_WHAT THE TASK ASKS_
Beginning with the first line of the data below, set down each line exactly through the line that contains "- DVE hybrid: an".
**** DATA FOR THIS EXERCISE
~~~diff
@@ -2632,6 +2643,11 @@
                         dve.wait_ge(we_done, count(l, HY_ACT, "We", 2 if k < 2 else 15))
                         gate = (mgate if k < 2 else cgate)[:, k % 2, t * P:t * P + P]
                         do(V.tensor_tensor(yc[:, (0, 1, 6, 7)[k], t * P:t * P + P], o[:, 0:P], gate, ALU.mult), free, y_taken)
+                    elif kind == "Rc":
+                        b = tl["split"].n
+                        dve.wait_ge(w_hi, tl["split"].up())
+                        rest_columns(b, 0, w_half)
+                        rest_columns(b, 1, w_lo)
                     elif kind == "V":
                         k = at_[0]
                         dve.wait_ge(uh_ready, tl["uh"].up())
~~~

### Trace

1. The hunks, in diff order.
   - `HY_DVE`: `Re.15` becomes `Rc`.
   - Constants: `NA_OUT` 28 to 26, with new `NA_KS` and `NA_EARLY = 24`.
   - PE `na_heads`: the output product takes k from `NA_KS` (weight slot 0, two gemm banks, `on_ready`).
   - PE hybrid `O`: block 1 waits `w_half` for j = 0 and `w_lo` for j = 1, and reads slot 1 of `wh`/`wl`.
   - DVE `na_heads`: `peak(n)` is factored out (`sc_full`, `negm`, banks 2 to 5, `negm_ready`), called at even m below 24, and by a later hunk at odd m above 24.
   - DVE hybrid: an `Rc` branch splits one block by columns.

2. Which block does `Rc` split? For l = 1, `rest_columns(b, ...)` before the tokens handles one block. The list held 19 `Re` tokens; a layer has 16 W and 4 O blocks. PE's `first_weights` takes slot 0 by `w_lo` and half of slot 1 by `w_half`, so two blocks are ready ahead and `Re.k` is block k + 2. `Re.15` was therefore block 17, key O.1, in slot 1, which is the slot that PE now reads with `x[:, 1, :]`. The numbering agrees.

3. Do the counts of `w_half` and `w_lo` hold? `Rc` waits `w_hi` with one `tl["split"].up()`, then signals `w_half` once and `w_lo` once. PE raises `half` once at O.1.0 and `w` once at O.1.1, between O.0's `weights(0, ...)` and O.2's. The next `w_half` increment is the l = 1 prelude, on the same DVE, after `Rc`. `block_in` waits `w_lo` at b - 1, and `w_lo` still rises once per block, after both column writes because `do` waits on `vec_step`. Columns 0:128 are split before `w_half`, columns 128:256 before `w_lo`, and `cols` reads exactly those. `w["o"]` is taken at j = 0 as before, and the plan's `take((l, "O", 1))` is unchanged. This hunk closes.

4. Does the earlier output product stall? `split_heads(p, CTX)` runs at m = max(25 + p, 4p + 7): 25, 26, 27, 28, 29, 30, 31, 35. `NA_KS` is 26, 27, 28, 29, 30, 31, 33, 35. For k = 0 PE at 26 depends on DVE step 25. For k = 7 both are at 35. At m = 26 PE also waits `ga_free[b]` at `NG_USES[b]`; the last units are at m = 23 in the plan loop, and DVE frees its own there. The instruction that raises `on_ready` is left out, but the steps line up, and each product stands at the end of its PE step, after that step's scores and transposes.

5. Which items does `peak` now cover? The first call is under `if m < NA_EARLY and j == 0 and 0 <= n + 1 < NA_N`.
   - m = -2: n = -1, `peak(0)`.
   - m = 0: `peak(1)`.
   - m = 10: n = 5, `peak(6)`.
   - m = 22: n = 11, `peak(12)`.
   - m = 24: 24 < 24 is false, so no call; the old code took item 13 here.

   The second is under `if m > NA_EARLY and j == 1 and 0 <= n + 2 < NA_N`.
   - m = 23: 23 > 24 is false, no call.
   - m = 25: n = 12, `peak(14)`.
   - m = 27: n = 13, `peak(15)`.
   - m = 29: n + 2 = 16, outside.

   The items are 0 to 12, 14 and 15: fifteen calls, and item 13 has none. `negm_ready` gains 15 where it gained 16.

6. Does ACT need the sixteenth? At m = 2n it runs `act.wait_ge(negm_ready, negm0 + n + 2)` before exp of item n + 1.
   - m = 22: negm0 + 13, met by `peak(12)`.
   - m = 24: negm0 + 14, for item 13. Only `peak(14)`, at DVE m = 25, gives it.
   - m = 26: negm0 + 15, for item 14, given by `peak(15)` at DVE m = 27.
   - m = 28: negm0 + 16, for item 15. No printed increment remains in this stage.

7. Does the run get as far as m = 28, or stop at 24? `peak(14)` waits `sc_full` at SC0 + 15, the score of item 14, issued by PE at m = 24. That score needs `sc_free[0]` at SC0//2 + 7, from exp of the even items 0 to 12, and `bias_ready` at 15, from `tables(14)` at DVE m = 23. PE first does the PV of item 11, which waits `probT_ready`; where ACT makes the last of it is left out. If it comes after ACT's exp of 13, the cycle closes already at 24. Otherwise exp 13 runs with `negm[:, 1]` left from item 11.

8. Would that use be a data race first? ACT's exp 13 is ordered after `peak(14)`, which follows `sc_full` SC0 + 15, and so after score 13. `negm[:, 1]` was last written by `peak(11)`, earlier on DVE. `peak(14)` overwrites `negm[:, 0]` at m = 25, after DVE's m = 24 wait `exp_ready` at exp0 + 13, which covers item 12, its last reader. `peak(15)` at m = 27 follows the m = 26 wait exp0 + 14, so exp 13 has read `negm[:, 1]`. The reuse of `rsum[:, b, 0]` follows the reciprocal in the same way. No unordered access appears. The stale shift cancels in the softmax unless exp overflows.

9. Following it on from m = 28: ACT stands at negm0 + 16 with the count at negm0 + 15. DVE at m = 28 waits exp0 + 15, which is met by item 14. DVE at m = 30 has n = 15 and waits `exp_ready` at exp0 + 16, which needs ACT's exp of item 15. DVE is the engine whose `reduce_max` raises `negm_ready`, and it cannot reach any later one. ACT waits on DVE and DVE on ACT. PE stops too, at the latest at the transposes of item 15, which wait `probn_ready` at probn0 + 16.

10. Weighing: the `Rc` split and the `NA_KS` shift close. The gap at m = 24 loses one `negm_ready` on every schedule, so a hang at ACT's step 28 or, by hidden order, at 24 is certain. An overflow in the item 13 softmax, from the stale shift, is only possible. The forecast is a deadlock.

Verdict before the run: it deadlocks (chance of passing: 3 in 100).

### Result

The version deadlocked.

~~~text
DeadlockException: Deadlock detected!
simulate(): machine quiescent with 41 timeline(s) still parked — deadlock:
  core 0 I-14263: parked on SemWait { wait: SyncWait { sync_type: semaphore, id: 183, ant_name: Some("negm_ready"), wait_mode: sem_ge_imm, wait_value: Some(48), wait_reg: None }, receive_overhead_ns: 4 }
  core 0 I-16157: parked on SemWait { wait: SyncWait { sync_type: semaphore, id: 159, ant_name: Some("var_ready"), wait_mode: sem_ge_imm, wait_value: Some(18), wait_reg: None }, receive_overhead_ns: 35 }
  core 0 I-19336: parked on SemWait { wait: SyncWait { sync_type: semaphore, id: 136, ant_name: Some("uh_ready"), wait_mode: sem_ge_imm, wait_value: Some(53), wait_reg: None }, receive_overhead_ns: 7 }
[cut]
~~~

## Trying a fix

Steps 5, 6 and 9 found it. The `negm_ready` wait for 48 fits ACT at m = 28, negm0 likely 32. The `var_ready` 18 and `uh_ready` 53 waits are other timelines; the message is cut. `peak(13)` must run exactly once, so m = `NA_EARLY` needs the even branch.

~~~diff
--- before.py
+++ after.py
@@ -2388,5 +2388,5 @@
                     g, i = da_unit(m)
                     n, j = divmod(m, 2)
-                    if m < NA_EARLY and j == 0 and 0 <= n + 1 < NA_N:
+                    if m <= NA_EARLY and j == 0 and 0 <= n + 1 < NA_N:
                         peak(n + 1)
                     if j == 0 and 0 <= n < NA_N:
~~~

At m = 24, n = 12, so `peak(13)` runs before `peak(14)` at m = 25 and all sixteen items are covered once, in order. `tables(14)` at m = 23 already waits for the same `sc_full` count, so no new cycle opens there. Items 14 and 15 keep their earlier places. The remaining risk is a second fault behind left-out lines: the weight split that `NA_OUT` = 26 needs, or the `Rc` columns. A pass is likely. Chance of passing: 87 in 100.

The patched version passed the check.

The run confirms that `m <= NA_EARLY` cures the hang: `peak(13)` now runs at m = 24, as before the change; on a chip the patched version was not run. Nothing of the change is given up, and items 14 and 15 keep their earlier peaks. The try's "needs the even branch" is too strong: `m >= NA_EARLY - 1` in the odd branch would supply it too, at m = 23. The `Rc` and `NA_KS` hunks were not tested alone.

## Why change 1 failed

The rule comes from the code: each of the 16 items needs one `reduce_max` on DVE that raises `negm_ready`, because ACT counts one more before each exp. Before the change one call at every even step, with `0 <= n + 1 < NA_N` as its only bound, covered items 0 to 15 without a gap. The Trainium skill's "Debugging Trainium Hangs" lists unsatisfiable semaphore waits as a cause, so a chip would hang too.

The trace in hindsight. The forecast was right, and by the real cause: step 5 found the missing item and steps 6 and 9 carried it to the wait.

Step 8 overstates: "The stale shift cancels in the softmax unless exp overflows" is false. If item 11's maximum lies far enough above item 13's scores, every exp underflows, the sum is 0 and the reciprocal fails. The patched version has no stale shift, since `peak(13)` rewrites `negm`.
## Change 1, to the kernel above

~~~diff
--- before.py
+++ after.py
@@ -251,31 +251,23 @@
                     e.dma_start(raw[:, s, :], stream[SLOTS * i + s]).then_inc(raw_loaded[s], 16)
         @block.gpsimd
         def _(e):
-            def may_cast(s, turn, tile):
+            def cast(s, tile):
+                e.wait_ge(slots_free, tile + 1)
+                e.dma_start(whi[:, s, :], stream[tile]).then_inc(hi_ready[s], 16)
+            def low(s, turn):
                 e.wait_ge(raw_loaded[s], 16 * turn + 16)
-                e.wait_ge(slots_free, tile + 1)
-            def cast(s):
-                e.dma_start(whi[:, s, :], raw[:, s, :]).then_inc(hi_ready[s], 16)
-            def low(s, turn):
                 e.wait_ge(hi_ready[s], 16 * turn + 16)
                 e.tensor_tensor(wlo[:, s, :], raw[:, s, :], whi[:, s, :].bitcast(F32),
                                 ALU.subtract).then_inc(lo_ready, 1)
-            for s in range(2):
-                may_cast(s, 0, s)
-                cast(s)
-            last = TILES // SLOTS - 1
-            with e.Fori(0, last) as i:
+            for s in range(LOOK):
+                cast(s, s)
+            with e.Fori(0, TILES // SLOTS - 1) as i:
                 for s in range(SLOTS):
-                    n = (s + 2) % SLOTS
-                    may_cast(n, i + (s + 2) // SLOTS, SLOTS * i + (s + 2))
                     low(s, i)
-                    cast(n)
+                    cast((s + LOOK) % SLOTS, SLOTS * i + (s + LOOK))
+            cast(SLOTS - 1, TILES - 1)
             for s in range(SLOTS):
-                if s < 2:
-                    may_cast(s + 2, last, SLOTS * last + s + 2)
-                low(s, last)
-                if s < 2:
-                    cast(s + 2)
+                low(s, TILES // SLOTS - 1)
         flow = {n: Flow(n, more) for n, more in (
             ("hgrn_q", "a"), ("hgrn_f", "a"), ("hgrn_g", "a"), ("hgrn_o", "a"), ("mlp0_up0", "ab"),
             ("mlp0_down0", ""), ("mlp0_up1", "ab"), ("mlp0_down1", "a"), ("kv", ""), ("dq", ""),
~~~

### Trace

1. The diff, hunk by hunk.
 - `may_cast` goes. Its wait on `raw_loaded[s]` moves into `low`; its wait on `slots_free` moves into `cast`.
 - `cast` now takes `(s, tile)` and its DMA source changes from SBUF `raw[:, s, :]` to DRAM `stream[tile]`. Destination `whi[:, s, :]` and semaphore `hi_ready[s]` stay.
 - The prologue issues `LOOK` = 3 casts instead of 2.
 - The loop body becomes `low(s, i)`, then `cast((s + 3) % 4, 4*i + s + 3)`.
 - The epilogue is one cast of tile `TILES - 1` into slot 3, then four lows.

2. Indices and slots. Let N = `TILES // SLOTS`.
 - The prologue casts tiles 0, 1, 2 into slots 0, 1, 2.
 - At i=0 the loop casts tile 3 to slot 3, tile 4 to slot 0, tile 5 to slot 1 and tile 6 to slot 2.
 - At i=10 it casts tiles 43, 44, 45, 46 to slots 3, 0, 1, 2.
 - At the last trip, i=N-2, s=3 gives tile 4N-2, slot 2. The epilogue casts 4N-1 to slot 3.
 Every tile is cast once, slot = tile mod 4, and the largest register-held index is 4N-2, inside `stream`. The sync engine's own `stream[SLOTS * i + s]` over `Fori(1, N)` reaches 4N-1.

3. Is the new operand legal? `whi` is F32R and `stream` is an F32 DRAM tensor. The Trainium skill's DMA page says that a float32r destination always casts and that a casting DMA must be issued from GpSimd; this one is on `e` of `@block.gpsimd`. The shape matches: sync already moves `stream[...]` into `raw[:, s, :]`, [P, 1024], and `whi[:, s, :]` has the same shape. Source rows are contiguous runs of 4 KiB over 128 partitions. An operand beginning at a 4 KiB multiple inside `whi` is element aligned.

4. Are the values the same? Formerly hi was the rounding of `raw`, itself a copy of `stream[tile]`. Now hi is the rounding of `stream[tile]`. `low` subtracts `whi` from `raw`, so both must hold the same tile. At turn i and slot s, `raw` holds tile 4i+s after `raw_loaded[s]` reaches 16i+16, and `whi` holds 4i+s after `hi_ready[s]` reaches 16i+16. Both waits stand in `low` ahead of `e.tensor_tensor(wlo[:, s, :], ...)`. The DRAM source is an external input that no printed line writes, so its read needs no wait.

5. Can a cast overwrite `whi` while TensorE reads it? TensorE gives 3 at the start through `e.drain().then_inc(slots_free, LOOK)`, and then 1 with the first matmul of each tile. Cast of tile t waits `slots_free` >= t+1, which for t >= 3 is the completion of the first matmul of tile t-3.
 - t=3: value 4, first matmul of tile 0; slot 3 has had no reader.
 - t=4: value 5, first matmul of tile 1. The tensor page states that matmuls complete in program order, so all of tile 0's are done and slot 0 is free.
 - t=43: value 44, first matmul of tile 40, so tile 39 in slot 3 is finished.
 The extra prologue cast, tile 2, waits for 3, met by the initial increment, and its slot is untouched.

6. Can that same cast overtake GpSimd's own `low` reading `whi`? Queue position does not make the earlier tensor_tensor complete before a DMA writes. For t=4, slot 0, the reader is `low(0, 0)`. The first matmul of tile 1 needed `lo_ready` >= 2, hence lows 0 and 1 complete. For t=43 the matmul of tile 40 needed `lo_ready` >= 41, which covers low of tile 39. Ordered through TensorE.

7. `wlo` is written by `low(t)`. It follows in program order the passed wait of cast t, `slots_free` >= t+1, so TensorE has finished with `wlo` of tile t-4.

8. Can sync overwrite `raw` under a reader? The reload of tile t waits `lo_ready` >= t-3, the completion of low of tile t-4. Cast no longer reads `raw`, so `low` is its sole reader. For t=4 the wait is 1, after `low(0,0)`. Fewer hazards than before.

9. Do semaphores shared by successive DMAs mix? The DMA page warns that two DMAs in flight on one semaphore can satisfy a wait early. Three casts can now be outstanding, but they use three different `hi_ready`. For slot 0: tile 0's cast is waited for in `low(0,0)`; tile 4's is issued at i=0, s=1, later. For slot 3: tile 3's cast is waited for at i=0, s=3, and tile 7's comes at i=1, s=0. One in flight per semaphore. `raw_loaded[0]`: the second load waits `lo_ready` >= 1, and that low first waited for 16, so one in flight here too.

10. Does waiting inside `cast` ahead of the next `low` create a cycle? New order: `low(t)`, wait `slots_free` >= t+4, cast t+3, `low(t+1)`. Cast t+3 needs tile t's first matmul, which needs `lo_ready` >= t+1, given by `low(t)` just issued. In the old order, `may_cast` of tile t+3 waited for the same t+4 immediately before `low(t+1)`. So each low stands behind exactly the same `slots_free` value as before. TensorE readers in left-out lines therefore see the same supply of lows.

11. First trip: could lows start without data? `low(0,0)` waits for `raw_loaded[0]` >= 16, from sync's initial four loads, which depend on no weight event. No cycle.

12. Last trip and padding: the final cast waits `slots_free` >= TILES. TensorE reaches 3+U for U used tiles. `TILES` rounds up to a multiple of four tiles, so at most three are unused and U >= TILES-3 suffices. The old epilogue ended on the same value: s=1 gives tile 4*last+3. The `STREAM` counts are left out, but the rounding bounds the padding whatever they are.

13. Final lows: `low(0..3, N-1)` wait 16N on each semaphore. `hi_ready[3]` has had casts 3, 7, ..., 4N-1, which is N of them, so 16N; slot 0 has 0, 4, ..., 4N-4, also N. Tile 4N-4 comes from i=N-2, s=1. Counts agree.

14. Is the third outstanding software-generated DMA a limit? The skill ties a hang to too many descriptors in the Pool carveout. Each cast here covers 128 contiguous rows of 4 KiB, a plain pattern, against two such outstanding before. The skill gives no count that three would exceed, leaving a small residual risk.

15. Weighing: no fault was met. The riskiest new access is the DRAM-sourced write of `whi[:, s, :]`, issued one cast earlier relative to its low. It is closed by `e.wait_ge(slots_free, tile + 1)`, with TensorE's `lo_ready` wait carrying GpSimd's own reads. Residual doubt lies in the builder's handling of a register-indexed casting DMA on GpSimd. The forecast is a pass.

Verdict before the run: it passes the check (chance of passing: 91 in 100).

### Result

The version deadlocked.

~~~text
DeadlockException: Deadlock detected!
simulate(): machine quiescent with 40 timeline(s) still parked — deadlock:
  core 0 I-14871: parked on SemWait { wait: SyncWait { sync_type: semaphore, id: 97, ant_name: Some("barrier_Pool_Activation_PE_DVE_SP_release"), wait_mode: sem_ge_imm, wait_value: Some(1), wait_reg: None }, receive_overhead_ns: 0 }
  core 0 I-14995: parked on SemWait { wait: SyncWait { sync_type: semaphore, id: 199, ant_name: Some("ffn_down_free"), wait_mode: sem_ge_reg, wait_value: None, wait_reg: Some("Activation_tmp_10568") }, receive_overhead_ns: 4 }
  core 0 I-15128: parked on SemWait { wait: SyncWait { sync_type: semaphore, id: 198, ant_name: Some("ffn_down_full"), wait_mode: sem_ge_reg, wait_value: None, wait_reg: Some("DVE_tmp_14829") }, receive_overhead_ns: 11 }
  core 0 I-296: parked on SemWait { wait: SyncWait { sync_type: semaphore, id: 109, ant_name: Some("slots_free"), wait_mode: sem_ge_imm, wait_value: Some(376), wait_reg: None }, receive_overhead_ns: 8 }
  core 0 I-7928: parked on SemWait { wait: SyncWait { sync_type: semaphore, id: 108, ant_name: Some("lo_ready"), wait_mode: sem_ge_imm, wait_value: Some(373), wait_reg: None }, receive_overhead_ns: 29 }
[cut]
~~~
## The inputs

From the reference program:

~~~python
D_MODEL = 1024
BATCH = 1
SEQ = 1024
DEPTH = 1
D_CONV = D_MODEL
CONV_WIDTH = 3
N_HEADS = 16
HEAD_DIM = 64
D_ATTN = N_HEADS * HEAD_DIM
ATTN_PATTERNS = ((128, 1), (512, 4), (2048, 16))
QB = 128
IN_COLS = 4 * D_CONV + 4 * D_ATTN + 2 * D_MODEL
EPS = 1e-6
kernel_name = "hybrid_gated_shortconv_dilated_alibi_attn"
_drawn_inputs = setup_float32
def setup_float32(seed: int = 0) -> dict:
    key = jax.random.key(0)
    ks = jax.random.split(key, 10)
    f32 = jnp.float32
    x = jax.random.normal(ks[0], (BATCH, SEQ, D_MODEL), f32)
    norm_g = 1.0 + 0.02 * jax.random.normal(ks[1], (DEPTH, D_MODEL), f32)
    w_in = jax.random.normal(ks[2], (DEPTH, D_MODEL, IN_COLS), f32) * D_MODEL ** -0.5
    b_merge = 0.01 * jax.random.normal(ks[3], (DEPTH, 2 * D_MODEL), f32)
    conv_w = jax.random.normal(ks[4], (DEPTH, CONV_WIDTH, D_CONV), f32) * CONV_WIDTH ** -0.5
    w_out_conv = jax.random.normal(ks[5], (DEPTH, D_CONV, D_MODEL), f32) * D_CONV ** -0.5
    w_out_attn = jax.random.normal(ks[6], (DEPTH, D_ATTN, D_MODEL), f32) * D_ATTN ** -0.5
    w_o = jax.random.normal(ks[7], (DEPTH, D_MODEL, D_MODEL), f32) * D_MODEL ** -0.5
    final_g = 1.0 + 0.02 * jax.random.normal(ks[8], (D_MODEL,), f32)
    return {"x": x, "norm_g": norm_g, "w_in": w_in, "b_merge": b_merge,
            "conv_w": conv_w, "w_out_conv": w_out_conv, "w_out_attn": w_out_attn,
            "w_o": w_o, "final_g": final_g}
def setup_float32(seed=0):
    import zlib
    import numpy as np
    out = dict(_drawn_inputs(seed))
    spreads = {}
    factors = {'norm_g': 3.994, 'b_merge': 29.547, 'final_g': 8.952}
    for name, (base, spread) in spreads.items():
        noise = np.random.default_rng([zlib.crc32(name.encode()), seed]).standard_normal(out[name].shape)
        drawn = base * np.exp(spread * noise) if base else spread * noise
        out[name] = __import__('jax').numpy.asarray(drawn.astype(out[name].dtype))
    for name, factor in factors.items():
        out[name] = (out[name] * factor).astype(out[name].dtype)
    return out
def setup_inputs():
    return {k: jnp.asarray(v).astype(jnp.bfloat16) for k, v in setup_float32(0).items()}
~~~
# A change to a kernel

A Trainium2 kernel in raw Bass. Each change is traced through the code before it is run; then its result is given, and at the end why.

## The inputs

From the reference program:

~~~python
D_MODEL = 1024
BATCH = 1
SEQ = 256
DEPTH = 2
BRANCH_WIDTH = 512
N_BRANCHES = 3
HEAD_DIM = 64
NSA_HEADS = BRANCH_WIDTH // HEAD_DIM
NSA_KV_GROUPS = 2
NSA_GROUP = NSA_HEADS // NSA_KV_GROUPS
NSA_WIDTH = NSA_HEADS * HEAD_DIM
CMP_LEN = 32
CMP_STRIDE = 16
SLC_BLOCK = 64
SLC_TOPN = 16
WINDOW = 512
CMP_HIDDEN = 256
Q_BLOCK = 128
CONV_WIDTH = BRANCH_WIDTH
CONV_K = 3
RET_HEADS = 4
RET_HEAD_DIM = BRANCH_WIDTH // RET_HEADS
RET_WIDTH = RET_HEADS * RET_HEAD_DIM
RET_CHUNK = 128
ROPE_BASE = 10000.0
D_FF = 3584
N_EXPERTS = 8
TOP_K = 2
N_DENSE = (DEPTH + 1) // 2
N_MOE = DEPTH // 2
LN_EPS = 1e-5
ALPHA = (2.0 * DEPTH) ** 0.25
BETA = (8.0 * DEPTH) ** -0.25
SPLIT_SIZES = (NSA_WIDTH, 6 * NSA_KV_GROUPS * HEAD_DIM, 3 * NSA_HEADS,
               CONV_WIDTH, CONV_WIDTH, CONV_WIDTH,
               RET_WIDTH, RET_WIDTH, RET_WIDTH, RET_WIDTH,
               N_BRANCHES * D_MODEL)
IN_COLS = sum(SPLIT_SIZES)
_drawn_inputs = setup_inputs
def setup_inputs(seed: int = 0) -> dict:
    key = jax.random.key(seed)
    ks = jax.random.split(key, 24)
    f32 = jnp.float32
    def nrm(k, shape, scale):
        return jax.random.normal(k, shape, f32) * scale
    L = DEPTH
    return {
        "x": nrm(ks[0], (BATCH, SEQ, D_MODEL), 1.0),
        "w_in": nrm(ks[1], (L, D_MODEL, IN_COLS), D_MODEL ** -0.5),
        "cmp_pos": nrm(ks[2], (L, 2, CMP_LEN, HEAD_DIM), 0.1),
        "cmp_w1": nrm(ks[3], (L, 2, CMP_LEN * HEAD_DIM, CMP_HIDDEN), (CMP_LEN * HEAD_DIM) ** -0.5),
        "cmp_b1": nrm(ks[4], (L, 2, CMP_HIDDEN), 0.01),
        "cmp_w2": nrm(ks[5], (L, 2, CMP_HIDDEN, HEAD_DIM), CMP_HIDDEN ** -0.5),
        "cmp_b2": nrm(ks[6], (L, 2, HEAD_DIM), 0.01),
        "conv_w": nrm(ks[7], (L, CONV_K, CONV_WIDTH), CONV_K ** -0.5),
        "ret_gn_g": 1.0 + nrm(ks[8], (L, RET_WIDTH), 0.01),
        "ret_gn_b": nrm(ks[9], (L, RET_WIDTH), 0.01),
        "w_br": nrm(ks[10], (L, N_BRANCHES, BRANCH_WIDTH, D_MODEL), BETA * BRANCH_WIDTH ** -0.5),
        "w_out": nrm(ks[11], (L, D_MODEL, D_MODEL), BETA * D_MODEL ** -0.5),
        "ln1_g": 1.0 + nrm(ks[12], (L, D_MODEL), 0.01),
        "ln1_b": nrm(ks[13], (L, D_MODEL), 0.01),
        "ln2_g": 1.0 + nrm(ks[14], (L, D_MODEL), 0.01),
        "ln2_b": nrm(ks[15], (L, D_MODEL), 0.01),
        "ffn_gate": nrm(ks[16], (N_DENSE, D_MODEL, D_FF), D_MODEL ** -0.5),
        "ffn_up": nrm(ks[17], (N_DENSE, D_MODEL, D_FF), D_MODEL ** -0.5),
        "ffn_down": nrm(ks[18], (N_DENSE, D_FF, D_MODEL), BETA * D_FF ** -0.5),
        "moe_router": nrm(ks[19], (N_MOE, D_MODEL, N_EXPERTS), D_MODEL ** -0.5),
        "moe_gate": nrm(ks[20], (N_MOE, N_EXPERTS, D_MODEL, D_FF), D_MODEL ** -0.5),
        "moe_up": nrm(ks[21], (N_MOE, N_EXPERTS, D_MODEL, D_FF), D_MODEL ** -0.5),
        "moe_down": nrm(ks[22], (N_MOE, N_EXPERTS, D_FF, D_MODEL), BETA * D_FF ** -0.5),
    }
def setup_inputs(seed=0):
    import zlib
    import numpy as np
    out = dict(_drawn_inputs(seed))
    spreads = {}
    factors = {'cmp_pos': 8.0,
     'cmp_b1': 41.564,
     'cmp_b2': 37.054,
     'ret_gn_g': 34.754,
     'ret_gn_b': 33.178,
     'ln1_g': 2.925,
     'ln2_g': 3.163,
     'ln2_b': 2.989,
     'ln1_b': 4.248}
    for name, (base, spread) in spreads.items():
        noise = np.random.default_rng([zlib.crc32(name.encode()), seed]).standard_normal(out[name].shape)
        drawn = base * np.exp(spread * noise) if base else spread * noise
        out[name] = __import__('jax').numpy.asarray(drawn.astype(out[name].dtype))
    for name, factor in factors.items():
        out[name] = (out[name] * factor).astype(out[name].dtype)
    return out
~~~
********
_YOUR SOLUTION_
~~~diff
@@ -2632,6 +2643,11 @@
                         dve.wait_ge(we_done, count(l, HY_ACT, "We", 2 if k < 2 else 15))
                         gate = (mgate if k < 2 else cgate)[:, k % 2, t * P:t * P + P]
                         do(V.tensor_tensor(yc[:, (0, 1, 6, 7)[k], t * P:t * P + P], o[:, 0:P], gate, ALU.mult), free, y_taken)
+                    elif kind == "Rc":
+                        b = tl["split"].n
+                        dve.wait_ge(w_hi, tl["split"].up())
+                        rest_columns(b, 0, w_half)
+                        rest_columns(b, 1, w_lo)
                     elif kind == "V":
                         k = at_[0]
                         dve.wait_ge(uh_ready, tl["uh"].up())
~~~

### Trace

1. The hunks, in diff order.
   - `HY_DVE`: `Re.15` becomes `Rc`.
   - Constants: `NA_OUT` 28 to 26, with new `NA_KS` and `NA_EARLY = 24`.
   - PE `na_heads`: the output product takes k from `NA_KS` (weight slot 0, two gemm banks, `on_ready`).
   - PE hybrid `O`: block 1 waits `w_half` for j = 0 and `w_lo` for j = 1, and reads slot 1 of `wh`/`wl`.
   - DVE `na_heads`: `peak(n)` is factored out (`sc_full`, `negm`, banks 2 to 5, `negm_ready`), called at even m below 24, and by a later hunk at odd m above 24.
   - DVE hybrid: an `Rc` branch splits one block by columns.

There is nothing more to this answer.